• Your assignment
Whenever a line below mentions the word "gathered", that line should be copied.
── Records shown
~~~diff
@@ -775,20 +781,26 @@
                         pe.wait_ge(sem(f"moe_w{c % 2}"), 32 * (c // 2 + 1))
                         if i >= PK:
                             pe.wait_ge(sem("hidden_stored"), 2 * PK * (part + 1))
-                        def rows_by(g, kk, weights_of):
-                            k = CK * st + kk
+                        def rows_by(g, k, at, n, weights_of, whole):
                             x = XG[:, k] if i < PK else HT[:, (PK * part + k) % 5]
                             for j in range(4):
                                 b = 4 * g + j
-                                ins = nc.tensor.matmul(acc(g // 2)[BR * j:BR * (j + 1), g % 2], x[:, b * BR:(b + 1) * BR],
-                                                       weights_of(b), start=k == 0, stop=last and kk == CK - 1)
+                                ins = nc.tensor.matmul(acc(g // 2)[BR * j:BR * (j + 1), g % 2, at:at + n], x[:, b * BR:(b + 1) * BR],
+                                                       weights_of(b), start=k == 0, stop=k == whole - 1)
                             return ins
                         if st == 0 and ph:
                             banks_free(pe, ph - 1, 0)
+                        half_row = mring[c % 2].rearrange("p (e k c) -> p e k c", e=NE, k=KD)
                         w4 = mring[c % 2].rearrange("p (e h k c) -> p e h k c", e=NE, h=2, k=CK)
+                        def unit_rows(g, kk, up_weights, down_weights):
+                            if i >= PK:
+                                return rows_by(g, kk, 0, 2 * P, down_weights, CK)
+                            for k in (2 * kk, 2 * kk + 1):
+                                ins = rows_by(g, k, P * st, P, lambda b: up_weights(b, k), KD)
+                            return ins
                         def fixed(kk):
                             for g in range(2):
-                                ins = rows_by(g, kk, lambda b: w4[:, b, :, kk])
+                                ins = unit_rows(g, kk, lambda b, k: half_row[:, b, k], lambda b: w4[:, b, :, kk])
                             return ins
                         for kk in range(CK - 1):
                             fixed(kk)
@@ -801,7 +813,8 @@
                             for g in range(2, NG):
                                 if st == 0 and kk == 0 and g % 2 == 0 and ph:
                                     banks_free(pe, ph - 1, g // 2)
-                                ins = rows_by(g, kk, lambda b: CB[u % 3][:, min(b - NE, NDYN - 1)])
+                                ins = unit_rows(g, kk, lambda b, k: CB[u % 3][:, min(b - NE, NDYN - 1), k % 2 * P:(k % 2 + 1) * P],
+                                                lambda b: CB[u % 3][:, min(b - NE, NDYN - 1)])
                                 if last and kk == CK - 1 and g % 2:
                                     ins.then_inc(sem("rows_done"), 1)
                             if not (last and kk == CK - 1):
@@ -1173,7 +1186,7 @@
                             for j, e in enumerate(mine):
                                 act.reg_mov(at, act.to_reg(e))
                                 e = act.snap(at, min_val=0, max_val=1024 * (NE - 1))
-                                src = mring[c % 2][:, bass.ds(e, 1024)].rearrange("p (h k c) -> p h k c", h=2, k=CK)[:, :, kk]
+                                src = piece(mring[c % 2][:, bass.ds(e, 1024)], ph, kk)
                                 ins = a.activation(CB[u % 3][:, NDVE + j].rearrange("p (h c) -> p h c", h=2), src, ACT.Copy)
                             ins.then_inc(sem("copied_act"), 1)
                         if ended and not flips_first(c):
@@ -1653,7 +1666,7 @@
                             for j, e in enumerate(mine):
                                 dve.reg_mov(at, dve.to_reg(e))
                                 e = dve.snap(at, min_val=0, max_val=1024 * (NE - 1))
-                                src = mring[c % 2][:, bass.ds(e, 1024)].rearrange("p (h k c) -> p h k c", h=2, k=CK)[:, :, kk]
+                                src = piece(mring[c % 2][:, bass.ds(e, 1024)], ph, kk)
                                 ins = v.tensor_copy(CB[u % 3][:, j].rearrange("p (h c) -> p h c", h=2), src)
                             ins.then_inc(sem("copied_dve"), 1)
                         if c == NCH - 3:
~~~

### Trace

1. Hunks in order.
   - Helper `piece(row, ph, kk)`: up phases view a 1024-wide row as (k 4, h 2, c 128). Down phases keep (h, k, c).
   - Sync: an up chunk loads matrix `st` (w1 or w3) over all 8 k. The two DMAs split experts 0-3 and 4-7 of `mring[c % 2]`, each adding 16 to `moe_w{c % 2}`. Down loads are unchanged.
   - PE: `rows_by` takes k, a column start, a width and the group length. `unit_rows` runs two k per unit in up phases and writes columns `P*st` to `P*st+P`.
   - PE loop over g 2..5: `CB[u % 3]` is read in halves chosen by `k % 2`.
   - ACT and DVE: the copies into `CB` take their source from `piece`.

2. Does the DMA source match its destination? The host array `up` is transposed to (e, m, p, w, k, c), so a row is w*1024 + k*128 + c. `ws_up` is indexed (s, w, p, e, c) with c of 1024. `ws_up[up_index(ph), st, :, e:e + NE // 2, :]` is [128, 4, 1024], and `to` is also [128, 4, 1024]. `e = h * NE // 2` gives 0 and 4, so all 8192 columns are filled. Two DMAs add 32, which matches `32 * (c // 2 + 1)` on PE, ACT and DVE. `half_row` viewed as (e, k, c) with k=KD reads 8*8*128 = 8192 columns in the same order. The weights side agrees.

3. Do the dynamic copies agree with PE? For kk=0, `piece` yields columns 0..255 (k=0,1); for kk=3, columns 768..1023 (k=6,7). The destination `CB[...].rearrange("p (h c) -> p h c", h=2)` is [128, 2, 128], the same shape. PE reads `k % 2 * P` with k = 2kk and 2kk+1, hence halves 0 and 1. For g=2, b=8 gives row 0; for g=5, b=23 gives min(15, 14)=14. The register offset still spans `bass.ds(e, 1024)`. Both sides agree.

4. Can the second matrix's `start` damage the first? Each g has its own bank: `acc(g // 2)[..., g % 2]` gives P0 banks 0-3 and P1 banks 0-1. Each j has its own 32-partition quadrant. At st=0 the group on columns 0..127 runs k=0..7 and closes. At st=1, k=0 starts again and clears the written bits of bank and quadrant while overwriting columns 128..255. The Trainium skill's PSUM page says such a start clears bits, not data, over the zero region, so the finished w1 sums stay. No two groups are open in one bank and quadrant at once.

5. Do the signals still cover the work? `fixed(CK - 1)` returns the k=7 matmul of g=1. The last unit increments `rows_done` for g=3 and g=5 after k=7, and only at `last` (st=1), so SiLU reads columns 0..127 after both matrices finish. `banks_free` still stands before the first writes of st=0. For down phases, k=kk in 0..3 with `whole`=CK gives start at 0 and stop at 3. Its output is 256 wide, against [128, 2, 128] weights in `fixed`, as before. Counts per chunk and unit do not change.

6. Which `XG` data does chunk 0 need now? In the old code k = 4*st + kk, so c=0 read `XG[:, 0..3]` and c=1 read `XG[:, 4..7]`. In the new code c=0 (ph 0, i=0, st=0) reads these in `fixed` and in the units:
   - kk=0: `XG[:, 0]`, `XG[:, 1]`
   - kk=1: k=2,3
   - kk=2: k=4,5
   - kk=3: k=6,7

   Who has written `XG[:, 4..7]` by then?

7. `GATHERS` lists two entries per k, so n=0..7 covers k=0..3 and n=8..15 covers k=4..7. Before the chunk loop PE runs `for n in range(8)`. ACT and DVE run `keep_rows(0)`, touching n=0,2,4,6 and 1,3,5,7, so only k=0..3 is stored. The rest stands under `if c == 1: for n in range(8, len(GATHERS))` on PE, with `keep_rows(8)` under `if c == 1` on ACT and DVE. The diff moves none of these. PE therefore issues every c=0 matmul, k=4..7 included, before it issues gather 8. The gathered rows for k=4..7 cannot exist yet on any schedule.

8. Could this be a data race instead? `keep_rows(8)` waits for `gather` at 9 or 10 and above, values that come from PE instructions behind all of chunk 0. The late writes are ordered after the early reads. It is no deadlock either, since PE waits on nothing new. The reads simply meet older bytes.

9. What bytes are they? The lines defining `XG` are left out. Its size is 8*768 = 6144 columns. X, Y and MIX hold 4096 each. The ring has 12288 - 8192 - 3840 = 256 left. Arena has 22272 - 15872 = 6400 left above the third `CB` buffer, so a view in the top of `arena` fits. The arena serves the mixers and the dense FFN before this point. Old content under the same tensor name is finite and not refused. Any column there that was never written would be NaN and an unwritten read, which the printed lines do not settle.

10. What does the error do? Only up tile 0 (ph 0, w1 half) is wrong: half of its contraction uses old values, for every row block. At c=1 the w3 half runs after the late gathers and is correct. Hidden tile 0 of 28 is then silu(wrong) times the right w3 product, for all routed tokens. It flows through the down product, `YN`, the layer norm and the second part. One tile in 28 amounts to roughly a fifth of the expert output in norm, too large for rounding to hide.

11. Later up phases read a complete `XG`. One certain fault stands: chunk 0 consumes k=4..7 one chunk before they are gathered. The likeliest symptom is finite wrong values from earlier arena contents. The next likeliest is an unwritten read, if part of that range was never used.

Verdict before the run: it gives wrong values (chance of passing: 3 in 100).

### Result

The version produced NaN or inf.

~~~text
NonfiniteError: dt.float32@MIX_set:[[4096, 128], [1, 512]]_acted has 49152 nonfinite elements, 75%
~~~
────
── Records shown
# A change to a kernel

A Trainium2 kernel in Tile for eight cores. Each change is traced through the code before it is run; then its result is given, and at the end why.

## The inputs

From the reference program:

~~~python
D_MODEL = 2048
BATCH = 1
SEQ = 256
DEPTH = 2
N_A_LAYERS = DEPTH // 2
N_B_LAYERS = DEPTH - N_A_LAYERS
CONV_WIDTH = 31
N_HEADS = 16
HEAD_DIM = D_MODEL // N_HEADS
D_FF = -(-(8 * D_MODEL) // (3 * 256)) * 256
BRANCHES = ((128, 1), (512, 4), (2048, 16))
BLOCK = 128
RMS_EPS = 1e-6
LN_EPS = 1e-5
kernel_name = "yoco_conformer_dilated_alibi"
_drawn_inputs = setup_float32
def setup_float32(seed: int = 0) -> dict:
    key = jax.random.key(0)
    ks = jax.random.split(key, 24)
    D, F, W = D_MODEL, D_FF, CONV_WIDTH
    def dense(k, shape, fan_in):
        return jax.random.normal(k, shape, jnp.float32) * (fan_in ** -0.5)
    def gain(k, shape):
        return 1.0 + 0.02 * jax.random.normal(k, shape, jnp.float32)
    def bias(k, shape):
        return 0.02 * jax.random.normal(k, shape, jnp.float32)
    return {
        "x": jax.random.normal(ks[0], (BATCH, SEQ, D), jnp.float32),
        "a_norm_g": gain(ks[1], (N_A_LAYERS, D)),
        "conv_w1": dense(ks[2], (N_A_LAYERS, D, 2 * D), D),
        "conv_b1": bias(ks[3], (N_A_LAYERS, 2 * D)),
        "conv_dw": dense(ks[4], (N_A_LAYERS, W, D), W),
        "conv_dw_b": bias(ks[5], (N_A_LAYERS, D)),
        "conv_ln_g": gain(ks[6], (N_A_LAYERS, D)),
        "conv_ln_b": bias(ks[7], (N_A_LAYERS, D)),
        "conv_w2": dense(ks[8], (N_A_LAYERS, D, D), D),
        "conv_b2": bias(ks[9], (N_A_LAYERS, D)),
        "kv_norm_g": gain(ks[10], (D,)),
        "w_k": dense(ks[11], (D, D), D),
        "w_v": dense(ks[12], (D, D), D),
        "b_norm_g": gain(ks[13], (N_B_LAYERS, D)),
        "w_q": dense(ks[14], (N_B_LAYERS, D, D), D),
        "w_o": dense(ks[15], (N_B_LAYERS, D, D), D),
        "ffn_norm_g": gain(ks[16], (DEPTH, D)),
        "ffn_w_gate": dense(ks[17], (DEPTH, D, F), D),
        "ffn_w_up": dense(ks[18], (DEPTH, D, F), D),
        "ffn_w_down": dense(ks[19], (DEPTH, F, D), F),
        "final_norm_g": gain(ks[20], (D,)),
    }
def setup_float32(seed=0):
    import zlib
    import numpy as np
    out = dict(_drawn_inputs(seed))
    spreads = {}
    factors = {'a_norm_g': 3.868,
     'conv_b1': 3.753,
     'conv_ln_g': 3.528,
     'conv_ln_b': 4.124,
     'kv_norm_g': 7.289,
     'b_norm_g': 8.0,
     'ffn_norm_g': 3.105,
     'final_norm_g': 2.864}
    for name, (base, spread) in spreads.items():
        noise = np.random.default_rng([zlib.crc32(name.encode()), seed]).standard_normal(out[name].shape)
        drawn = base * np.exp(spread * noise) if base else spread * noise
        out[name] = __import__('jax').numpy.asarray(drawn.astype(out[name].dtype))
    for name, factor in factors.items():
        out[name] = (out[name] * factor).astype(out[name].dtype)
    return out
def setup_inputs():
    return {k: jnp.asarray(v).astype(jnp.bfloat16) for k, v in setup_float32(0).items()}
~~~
────
• Written response
7. `GATHERS` lists two entries per k, so n=0..7 covers k=0..3 and n=8..15 covers k=4..7. Before the chunk loop PE runs `for n in range(8)`. ACT and DVE run `keep_rows(0)`, touching n=0,2,4,6 and 1,3,5,7, so only k=0..3 is stored. The rest stands under `if c == 1: for n in range(8, len(GATHERS))` on PE, with `keep_rows(8)` under `if c == 1` on ACT and DVE. The diff moves none of these. PE therefore issues every c=0 matmul, k=4..7 included, before it issues gather 8. The gathered rows for k=4..7 cannot exist yet on any schedule.
11. Later up phases read a complete `XG`. One certain fault stands: chunk 0 consumes k=4..7 one chunk before they are gathered. The likeliest symptom is finite wrong values from earlier arena contents. The next likeliest is an unwritten read, if part of that range was never used.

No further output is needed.